» **Assigned task**
Take the entries below and print, exactly, the stretch from the line containing "- pick3 needs" through the line containing "9. Banks 0, 1", both included.

Collected data entries
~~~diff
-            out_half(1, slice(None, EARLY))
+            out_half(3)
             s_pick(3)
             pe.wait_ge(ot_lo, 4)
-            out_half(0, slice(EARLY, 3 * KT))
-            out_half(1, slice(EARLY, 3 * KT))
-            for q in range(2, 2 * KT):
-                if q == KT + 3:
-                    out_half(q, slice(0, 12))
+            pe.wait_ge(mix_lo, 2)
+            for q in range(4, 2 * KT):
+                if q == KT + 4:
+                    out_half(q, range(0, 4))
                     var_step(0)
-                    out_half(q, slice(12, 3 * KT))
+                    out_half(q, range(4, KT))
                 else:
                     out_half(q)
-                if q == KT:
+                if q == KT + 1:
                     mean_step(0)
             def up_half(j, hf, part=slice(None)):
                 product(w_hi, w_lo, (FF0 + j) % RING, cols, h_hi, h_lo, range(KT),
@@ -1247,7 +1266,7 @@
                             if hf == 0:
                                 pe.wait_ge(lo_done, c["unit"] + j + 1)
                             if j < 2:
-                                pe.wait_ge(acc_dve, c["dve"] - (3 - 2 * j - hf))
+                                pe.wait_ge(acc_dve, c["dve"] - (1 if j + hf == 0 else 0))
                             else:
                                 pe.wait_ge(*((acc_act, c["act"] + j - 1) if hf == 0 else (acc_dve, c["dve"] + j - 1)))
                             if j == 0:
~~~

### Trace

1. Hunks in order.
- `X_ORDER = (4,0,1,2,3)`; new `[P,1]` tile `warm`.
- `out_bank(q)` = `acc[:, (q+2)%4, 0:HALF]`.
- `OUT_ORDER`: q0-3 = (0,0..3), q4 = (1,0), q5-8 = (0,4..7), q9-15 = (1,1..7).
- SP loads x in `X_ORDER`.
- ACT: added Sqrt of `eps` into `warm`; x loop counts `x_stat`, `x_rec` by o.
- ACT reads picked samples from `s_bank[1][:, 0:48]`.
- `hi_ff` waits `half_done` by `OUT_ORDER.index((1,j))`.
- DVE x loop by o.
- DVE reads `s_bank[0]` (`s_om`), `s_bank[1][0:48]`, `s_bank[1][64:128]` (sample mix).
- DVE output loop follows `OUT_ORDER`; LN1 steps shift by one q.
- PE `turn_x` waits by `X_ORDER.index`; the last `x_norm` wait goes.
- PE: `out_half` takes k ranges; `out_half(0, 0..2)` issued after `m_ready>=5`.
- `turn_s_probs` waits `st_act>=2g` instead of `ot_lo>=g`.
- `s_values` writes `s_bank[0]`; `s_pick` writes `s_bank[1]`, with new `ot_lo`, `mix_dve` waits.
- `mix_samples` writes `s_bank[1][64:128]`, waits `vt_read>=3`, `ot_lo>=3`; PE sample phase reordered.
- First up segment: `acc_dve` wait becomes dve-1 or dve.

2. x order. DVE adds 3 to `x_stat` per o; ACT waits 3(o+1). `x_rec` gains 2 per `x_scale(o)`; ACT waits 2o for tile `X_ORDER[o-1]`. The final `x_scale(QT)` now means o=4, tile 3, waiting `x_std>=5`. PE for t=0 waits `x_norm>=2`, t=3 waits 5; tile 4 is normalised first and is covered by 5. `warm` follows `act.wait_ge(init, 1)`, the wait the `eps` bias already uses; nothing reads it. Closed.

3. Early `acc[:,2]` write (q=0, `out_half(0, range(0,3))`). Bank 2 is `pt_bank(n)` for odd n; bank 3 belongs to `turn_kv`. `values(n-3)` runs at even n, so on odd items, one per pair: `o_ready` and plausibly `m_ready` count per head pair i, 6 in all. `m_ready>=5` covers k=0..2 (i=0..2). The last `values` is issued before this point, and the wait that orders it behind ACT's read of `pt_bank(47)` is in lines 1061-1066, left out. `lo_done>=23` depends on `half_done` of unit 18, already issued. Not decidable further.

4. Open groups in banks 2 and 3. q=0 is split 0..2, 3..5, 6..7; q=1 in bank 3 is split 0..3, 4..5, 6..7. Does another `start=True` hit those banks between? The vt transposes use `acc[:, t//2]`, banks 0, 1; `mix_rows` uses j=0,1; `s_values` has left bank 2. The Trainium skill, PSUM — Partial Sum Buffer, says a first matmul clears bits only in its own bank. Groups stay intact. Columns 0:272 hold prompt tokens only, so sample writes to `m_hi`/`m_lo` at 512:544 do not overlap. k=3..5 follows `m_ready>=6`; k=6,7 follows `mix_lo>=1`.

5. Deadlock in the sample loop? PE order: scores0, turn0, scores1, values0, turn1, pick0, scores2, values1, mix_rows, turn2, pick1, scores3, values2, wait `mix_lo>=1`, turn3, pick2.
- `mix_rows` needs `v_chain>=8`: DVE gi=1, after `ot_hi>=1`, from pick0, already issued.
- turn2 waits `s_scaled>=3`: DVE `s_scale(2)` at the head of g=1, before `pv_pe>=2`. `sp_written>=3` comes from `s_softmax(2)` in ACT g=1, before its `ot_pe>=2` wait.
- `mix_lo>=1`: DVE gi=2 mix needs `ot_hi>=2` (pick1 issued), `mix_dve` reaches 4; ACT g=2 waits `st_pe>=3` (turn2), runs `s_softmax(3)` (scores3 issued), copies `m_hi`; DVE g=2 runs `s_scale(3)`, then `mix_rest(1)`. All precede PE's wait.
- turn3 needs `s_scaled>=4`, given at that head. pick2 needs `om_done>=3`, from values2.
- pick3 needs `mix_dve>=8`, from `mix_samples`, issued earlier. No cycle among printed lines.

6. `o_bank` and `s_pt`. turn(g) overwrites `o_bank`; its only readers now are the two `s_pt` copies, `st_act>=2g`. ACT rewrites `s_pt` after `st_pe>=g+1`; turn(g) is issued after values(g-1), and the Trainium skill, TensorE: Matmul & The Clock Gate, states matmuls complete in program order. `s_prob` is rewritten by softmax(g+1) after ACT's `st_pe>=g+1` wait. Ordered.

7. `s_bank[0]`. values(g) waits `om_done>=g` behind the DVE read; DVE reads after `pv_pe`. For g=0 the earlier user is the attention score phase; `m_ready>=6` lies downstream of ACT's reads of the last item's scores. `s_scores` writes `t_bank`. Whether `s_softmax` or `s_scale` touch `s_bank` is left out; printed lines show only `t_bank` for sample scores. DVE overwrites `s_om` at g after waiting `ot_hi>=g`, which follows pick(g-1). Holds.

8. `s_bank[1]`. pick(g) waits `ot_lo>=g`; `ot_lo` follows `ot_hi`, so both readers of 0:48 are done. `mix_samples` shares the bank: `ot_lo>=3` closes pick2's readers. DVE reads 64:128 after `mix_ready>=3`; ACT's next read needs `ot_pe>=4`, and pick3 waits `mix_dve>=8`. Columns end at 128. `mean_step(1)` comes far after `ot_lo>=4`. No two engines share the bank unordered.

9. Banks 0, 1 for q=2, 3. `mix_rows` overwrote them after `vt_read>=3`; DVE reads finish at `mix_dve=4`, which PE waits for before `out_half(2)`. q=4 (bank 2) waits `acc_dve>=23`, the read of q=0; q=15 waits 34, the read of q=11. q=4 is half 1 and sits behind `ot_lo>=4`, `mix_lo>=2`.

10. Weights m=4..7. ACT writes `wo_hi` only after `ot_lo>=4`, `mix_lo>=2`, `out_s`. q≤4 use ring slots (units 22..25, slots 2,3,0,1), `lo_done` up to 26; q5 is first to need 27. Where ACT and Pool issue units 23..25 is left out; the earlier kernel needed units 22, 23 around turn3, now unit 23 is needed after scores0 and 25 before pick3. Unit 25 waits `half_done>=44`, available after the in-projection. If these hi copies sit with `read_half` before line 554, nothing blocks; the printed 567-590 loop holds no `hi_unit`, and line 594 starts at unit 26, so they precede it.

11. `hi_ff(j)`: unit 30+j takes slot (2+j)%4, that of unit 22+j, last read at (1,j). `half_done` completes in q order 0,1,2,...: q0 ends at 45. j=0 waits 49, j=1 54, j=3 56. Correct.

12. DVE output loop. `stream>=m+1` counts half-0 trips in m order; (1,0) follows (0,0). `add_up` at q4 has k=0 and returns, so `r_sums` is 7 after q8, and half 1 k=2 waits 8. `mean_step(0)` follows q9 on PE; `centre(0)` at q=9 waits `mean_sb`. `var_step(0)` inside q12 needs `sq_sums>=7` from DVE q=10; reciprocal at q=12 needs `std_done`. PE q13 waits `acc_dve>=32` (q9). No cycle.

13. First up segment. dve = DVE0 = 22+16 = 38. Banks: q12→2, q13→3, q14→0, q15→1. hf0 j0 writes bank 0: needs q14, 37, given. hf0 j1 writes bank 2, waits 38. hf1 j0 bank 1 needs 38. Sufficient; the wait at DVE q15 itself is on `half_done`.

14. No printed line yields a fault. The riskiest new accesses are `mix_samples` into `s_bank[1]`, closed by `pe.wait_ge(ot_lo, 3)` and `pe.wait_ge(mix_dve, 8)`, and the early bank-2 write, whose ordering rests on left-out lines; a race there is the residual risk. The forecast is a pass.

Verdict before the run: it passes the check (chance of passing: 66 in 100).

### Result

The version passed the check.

» **Response to the exercise**
- pick3 needs `mix_dve>=8`, from `mix_samples`, issued earlier. No cycle among printed lines.

6. `o_bank` and `s_pt`. turn(g) overwrites `o_bank`; its only readers now are the two `s_pt` copies, `st_act>=2g`. ACT rewrites `s_pt` after `st_pe>=g+1`; turn(g) is issued after values(g-1), and the Trainium skill, TensorE: Matmul & The Clock Gate, states matmuls complete in program order. `s_prob` is rewritten by softmax(g+1) after ACT's `st_pe>=g+1` wait. Ordered.

7. `s_bank[0]`. values(g) waits `om_done>=g` behind the DVE read; DVE reads after `pv_pe`. For g=0 the earlier user is the attention score phase; `m_ready>=6` lies downstream of ACT's reads of the last item's scores. `s_scores` writes `t_bank`. Whether `s_softmax` or `s_scale` touch `s_bank` is left out; printed lines show only `t_bank` for sample scores. DVE overwrites `s_om` at g after waiting `ot_hi>=g`, which follows pick(g-1). Holds.

8. `s_bank[1]`. pick(g) waits `ot_lo>=g`; `ot_lo` follows `ot_hi`, so both readers of 0:48 are done. `mix_samples` shares the bank: `ot_lo>=3` closes pick2's readers. DVE reads 64:128 after `mix_ready>=3`; ACT's next read needs `ot_pe>=4`, and pick3 waits `mix_dve>=8`. Columns end at 128. `mean_step(1)` comes far after `ot_lo>=4`. No two engines share the bank unordered.

9. Banks 0, 1 for q=2, 3. `mix_rows` overwrote them after `vt_read>=3`; DVE reads finish at `mix_dve=4`, which PE waits for before `out_half(2)`. q=4 (bank 2) waits `acc_dve>=23`, the read of q=0; q=15 waits 34, the read of q=11. q=4 is half 1 and sits behind `ot_lo>=4`, `mix_lo>=2`.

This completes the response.